§ Problem to solve
A line belongs in the answer if it contains "inputs"; copy every such line from the entries below.

§ Collected data
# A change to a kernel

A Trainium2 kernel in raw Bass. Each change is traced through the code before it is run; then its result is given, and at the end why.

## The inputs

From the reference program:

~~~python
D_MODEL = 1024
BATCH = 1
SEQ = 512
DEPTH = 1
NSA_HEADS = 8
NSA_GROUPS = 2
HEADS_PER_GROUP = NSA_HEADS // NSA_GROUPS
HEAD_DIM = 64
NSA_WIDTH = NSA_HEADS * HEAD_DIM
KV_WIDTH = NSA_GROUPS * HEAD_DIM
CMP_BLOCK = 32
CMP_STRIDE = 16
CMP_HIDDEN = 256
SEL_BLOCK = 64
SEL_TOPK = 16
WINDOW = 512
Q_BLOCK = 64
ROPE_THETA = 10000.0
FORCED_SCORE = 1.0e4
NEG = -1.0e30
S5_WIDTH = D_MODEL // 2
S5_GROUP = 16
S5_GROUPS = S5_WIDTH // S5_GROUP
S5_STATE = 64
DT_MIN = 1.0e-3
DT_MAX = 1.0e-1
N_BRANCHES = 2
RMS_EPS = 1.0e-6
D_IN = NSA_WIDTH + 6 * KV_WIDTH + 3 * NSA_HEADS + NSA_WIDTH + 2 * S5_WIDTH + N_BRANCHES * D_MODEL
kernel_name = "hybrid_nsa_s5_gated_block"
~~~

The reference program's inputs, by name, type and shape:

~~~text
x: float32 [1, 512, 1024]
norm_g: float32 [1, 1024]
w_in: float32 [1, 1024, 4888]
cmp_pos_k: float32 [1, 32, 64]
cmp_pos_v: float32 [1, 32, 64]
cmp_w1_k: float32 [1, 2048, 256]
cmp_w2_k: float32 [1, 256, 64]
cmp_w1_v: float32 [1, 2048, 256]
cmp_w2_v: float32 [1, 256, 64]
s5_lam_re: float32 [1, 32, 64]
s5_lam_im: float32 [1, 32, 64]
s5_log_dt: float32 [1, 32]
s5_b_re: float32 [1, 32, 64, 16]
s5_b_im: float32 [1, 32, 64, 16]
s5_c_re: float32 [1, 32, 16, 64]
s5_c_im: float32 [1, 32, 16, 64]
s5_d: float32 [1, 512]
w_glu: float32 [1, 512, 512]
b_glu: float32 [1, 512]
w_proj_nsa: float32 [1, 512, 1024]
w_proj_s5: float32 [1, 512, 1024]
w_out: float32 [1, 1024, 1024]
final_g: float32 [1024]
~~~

§ Answer box
## The inputs
The reference program's inputs, by name, type and shape:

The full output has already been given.